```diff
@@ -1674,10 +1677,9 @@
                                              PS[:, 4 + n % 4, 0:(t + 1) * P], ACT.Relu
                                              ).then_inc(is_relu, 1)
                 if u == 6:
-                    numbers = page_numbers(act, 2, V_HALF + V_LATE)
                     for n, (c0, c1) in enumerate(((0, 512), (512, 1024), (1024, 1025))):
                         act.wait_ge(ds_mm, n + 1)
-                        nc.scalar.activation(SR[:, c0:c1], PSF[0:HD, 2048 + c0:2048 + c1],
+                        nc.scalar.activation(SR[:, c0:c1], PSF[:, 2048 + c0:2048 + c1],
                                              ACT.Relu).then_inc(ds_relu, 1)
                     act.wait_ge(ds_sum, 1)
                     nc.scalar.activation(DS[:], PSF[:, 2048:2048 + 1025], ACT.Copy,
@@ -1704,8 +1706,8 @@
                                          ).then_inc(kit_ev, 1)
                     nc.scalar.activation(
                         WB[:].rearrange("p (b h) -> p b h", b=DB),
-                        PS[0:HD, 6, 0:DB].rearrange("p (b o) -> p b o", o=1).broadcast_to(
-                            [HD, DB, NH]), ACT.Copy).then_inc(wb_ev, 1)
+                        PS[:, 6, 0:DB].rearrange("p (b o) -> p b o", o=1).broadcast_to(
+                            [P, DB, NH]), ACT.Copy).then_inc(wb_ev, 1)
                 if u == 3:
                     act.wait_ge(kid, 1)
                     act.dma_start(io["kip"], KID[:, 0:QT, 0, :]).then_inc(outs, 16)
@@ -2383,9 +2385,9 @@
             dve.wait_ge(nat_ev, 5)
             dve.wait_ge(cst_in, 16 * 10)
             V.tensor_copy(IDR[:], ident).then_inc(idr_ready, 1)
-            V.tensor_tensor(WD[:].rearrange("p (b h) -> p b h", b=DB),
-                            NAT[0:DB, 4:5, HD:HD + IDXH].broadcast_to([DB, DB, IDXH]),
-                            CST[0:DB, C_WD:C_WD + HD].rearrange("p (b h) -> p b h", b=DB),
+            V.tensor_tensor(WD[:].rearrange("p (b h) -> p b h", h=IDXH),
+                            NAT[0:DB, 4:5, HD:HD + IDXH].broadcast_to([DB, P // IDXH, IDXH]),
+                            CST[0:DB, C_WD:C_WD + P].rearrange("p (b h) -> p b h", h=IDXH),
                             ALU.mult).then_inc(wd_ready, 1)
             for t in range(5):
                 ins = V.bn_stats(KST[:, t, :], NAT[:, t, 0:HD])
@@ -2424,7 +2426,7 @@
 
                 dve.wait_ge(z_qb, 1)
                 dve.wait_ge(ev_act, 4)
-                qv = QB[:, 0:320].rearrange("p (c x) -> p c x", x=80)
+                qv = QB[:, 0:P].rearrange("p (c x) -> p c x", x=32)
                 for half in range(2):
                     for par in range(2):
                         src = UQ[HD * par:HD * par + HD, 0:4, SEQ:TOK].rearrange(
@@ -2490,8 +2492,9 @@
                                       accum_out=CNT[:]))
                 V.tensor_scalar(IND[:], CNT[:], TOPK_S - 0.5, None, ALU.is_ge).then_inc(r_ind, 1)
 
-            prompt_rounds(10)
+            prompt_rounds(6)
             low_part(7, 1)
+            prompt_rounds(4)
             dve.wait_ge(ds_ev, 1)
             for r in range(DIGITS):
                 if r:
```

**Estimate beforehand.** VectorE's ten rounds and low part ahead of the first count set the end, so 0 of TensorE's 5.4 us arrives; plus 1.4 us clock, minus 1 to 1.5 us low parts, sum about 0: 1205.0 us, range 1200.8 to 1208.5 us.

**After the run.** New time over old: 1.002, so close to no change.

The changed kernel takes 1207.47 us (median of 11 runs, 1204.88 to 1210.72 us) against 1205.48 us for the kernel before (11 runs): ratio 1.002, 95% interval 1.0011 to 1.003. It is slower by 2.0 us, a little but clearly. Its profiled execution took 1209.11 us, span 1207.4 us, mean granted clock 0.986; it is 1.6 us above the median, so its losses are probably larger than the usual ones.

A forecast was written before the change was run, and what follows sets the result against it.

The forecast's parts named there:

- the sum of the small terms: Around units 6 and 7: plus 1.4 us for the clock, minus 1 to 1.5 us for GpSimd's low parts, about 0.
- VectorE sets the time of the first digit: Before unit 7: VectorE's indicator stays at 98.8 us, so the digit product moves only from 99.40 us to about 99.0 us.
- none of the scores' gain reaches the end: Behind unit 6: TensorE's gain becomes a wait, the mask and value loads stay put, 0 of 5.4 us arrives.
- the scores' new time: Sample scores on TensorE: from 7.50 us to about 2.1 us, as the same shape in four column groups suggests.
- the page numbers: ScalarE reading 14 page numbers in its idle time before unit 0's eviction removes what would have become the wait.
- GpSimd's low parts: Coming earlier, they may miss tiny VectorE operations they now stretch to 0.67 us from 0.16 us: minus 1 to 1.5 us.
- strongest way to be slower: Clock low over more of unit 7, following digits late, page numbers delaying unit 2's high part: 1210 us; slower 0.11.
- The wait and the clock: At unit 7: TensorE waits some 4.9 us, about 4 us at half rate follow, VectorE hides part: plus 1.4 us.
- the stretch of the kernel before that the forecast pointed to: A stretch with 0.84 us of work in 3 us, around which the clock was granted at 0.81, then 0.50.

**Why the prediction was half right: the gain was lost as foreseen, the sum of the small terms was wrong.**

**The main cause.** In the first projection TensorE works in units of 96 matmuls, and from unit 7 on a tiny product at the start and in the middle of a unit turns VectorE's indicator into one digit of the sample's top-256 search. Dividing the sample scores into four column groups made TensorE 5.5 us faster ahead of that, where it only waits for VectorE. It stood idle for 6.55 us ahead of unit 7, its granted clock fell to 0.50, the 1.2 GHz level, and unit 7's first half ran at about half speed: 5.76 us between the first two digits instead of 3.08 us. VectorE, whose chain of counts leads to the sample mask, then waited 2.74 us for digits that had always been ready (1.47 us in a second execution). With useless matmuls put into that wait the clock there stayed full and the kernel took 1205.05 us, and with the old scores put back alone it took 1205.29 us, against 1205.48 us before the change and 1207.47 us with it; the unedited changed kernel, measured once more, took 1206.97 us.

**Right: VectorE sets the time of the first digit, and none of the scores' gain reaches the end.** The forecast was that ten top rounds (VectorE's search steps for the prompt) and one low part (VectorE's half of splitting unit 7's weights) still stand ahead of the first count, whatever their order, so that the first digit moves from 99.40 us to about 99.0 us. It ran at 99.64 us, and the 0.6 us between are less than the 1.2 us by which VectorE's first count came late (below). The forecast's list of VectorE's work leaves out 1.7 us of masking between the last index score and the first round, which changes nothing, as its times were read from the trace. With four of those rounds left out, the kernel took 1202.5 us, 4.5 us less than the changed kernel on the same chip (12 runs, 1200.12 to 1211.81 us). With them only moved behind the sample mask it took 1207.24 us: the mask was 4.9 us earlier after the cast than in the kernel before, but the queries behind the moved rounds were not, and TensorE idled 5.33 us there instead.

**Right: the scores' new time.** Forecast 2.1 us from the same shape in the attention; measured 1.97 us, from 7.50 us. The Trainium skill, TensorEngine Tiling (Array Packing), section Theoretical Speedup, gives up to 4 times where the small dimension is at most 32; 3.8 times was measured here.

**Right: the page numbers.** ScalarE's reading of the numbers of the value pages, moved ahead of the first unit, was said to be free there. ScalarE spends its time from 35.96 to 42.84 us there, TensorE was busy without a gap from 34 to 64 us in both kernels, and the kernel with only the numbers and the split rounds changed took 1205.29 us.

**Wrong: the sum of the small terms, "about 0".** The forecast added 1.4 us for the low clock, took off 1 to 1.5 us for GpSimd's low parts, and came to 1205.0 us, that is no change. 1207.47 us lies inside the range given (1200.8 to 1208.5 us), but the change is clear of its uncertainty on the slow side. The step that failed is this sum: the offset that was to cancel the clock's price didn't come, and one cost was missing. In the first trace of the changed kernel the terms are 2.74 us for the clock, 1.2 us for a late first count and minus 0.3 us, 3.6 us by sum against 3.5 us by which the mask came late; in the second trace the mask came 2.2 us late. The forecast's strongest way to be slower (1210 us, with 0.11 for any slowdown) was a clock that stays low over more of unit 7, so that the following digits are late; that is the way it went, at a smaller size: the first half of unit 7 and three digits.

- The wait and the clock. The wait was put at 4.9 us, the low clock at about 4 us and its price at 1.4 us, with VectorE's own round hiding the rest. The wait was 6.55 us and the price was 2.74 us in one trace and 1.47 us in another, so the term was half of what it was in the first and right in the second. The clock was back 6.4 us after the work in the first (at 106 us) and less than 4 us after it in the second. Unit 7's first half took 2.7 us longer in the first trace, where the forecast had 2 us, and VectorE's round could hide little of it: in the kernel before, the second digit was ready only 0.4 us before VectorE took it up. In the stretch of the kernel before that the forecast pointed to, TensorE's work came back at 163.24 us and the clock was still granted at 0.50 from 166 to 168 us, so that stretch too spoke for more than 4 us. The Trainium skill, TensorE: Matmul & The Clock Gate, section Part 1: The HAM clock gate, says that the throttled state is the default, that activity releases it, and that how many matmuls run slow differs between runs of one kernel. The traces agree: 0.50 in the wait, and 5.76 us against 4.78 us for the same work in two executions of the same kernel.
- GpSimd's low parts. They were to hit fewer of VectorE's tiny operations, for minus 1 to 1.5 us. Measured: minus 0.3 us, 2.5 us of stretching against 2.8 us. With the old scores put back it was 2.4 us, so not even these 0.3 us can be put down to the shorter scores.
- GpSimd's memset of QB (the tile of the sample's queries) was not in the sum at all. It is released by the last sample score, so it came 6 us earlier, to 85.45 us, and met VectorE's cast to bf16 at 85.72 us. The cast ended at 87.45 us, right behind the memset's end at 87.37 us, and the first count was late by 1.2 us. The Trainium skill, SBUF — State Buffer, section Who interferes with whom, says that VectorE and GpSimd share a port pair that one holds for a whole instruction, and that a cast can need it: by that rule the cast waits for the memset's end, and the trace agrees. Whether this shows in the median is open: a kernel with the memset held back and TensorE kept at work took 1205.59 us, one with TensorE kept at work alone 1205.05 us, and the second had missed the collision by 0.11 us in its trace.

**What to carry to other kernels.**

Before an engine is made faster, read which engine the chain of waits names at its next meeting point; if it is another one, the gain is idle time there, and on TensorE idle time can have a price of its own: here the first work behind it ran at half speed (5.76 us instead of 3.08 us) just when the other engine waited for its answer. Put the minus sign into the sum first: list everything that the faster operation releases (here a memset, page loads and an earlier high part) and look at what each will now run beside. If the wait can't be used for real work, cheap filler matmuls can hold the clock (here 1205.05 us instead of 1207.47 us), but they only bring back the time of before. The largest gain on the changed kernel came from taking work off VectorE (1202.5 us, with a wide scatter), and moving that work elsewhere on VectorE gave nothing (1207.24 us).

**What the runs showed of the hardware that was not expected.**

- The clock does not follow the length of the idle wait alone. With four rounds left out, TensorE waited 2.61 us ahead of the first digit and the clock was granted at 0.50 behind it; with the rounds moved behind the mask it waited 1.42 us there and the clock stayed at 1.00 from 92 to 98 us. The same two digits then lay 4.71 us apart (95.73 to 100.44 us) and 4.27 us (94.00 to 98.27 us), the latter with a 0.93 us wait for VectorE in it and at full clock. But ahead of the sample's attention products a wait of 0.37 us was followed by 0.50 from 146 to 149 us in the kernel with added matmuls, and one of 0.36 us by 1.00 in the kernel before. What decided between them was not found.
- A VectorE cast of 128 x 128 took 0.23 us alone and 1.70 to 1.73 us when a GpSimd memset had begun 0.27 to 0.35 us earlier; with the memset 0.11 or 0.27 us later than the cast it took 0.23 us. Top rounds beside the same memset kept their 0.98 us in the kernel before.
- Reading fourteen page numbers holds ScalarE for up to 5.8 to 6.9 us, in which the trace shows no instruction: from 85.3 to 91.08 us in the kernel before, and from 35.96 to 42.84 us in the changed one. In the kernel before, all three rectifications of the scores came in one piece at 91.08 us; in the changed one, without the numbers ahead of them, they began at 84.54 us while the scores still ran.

**Requirement**
Search the material above for lines containing the string "strongest", then pull them out.

**Task result**
- strongest way to be slower: Clock low over more of unit 7, following digits late, page numbers delaying unit 2's high part: 1210 us; slower 0.11.
**Wrong: the sum of the small terms, "about 0".** The forecast added 1.4 us for the low clock, took off 1 to 1.5 us for GpSimd's low parts, and came to 1205.0 us, that is no change. 1207.47 us lies inside the range given (1200.8 to 1208.5 us), but the change is clear of its uncertainty on the slow side. The step that failed is this sum: the offset that was to cancel the clock's price didn't come, and one cost was missing. In the first trace of the changed kernel the terms are 2.74 us for the clock, 1.2 us for a late first count and minus 0.3 us, 3.6 us by sum against 3.5 us by which the mask came late; in the second trace the mask came 2.2 us late. The forecast's strongest way to be slower (1210 us, with 0.11 for any slowdown) was a clock that stays low over more of unit 7, so that the following digits are late; that is the way it went, at a smaller size: the first half of unit 7 and three digits.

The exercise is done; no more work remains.